Dataset excerpts:
Content starts
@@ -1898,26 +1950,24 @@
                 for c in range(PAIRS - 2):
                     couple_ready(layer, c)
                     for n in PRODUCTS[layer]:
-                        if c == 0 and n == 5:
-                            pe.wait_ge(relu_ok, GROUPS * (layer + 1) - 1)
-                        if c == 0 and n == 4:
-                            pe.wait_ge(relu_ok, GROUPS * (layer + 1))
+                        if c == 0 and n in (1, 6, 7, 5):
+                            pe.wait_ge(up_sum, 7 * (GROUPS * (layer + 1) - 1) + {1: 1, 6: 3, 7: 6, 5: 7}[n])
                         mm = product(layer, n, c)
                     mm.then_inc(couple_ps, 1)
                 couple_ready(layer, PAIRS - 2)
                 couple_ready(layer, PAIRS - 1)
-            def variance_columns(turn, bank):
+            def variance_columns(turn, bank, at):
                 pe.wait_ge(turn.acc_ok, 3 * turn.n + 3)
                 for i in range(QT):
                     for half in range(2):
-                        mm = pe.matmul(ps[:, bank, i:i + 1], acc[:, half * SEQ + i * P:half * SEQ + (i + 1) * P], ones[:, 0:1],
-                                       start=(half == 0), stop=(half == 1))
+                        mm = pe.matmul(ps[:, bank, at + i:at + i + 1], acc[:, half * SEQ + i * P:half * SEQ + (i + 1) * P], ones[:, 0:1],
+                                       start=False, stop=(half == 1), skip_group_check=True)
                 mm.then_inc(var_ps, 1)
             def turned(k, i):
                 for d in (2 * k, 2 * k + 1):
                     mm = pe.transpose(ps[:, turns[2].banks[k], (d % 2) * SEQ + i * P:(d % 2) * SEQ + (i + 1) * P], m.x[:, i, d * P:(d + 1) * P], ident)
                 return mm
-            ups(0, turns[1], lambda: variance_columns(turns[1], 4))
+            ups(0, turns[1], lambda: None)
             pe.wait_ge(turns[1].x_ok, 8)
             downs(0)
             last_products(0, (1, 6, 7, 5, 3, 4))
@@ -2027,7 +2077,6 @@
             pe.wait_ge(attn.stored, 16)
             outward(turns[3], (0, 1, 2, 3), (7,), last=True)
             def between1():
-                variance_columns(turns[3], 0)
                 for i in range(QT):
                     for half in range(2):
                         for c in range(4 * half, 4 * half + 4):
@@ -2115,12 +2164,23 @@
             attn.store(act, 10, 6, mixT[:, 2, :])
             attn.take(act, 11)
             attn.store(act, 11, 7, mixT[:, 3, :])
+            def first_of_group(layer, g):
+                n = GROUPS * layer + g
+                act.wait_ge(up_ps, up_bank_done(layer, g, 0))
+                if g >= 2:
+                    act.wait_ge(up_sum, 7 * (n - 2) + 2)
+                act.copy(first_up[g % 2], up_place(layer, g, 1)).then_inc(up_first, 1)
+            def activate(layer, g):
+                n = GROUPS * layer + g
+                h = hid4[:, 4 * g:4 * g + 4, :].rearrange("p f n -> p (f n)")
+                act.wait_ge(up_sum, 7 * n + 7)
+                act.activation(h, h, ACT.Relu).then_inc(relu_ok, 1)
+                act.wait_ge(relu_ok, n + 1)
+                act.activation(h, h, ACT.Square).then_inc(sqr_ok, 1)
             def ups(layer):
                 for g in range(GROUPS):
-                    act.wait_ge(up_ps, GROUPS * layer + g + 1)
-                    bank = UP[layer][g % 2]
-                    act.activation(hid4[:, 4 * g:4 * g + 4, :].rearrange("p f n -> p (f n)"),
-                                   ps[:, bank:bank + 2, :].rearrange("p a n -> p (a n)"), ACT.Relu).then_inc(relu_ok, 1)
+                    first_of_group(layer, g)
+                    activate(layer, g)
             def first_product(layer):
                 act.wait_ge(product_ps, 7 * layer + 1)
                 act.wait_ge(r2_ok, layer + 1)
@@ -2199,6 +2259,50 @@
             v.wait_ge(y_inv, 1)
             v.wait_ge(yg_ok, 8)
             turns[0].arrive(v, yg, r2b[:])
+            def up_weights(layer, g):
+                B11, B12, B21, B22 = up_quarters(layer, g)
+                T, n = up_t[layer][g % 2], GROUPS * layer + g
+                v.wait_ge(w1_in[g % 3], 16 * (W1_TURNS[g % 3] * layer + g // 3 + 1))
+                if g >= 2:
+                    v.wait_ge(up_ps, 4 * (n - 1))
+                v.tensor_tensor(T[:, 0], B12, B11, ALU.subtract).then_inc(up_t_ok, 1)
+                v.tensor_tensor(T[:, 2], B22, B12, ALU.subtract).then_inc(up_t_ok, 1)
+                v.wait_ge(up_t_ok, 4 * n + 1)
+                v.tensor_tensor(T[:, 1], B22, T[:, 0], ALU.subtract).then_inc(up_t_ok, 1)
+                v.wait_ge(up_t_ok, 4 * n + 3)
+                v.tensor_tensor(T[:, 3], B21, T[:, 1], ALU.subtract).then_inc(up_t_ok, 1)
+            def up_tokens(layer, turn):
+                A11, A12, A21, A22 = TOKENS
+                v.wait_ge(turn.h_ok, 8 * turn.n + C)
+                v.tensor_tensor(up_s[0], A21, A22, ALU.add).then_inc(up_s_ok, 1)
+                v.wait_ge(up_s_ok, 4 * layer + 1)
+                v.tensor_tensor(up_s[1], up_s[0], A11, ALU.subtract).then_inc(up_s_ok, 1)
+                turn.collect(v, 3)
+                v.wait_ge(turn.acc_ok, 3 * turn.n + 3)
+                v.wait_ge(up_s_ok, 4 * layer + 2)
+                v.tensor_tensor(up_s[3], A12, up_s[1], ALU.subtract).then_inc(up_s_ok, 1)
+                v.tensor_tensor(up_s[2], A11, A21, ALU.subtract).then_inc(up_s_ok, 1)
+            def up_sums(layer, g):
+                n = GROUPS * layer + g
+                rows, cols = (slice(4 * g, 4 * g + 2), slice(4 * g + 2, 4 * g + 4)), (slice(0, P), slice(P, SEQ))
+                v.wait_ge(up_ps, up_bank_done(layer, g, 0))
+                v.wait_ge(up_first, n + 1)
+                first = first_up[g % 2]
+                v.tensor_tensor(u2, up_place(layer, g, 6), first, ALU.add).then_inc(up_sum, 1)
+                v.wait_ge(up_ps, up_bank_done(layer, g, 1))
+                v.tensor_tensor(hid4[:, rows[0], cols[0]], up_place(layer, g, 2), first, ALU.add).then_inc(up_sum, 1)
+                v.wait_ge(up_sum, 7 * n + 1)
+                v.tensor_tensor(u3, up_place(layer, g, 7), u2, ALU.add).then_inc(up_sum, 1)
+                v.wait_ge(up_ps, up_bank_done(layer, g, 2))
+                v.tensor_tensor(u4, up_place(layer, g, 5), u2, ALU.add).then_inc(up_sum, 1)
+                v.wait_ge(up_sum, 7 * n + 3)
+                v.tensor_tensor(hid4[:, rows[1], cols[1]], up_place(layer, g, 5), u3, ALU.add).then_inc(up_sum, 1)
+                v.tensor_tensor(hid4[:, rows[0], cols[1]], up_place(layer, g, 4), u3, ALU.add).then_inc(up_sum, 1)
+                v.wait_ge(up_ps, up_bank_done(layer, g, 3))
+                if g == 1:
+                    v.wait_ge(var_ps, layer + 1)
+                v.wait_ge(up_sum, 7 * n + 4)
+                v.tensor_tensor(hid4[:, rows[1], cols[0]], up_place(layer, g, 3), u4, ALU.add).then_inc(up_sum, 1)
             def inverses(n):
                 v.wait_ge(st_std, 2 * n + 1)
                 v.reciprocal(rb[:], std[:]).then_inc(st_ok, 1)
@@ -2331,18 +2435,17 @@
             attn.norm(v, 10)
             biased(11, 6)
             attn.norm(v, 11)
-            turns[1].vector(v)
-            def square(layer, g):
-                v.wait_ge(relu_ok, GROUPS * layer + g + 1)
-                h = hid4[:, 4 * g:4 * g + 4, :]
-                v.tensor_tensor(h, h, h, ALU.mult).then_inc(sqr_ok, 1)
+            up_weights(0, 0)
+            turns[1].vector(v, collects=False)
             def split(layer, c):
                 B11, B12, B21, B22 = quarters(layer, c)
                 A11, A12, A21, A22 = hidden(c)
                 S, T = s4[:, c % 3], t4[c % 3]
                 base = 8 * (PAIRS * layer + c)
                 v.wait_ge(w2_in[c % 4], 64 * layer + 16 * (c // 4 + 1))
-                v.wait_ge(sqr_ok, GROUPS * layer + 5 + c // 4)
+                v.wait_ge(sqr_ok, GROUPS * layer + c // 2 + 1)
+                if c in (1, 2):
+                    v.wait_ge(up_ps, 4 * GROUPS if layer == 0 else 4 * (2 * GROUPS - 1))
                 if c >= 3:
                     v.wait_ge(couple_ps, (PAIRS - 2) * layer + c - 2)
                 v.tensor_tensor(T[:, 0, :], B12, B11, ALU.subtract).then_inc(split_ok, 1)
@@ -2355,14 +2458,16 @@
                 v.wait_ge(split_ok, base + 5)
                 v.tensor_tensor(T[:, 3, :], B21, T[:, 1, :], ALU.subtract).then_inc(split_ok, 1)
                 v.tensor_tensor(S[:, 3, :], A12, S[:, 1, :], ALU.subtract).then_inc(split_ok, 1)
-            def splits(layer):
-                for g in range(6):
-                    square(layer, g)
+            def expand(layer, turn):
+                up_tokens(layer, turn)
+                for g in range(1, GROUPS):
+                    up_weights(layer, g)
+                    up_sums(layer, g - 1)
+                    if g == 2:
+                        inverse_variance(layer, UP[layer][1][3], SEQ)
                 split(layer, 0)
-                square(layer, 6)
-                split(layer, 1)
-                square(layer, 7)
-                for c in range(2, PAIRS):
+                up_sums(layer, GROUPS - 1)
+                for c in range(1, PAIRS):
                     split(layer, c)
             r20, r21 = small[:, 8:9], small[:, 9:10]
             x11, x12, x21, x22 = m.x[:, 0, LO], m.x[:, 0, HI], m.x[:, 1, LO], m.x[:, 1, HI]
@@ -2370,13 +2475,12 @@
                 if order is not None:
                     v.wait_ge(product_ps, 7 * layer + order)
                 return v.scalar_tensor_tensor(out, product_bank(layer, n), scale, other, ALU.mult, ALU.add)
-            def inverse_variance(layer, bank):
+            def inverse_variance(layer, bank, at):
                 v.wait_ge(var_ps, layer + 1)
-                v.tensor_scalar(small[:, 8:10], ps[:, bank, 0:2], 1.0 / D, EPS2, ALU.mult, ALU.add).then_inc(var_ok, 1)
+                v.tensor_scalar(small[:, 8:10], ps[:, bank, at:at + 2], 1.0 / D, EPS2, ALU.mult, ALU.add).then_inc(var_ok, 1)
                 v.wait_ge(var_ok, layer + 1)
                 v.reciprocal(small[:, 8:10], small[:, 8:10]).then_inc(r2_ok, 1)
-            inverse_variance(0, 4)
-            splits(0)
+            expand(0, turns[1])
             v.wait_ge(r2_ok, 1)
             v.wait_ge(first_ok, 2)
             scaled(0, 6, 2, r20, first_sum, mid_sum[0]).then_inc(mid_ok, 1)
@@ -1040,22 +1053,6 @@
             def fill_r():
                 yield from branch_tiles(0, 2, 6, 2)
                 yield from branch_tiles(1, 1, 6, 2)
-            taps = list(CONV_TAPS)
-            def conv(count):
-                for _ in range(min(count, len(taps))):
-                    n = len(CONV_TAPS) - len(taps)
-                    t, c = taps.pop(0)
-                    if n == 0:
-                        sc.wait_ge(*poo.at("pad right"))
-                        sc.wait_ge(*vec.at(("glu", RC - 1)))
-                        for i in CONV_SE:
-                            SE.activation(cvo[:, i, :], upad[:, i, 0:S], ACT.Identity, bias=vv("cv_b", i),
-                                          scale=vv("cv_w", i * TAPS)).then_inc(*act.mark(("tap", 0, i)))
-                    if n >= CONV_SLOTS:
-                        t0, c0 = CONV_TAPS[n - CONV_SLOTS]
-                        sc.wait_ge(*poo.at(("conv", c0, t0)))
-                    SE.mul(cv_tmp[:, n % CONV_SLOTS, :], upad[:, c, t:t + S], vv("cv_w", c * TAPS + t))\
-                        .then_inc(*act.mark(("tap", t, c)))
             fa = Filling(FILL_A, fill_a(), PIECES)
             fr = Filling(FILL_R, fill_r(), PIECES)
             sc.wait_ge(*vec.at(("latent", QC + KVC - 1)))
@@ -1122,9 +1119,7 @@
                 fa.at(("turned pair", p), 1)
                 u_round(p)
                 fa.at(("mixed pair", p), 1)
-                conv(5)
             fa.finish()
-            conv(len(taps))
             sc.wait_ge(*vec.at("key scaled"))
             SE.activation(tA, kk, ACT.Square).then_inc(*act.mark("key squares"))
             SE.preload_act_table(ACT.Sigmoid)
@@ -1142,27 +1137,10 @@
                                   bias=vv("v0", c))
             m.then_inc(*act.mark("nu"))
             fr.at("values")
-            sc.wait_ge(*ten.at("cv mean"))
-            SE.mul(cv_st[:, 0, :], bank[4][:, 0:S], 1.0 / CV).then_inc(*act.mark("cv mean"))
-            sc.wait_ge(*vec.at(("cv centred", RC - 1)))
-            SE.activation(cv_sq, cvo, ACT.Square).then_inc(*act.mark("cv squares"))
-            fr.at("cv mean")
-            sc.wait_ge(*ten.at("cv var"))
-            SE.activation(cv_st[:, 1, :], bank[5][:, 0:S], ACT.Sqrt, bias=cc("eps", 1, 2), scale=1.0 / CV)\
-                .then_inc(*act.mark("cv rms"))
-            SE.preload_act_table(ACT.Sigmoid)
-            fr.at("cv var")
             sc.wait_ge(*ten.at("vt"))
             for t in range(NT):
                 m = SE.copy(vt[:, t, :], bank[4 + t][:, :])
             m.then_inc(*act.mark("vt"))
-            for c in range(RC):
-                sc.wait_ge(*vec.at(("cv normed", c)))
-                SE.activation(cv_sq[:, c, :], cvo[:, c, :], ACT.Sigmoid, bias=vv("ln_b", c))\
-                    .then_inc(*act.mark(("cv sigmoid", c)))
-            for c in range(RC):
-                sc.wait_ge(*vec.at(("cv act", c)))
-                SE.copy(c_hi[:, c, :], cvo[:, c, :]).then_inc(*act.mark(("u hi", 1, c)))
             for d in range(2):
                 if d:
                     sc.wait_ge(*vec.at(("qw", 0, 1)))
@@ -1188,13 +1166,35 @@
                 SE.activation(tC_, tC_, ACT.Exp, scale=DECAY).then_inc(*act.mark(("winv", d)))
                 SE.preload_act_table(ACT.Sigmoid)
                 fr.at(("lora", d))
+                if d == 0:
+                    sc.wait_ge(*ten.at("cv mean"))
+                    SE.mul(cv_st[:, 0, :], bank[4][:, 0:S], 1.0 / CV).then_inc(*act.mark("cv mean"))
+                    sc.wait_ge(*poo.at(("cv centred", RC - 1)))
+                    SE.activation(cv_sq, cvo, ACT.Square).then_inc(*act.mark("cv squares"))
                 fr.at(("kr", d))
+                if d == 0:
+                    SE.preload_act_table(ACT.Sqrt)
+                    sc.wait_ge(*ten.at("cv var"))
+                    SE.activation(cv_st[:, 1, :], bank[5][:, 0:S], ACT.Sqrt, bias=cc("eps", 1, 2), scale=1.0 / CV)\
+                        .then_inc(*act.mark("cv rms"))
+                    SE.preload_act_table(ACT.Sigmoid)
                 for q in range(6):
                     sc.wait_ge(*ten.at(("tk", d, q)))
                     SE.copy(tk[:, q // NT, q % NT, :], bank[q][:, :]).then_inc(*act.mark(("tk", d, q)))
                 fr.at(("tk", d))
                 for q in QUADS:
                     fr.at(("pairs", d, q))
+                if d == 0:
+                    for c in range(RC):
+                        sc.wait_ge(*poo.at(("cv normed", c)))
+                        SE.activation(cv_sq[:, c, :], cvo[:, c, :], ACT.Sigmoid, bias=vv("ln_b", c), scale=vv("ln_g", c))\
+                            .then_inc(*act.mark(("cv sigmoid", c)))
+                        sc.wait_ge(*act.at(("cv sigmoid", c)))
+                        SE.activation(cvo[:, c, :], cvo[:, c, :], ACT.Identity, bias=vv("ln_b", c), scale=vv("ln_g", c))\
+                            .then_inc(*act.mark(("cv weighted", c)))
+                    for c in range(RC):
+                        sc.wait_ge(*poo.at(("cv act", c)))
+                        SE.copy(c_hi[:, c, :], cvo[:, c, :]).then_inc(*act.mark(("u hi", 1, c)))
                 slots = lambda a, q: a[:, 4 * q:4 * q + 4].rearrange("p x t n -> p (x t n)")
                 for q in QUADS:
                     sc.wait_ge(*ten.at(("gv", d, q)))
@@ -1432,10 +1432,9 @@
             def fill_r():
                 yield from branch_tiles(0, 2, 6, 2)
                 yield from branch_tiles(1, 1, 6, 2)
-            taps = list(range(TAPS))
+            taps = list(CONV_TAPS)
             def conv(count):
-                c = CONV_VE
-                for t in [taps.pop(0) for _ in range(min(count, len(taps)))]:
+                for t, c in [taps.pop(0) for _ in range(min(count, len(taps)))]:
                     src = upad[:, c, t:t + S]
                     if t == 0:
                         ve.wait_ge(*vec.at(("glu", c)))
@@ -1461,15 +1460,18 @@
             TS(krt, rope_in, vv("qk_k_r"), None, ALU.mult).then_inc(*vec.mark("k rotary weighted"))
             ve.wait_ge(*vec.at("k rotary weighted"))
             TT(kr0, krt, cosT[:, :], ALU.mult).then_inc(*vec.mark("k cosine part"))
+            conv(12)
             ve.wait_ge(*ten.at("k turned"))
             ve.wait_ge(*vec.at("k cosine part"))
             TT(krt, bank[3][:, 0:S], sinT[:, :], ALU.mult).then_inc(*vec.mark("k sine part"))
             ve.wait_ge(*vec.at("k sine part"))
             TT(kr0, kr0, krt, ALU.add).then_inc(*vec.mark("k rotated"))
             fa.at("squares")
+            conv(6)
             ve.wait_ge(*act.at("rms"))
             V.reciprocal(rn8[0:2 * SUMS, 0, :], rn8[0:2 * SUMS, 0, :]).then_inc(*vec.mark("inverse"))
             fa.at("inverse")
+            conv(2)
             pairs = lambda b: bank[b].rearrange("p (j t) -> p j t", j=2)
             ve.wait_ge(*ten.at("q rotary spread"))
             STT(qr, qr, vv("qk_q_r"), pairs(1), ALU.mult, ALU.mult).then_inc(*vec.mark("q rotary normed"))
Content ends
Work request: Say only the number of lines above holding "mean".

Response to this task: 5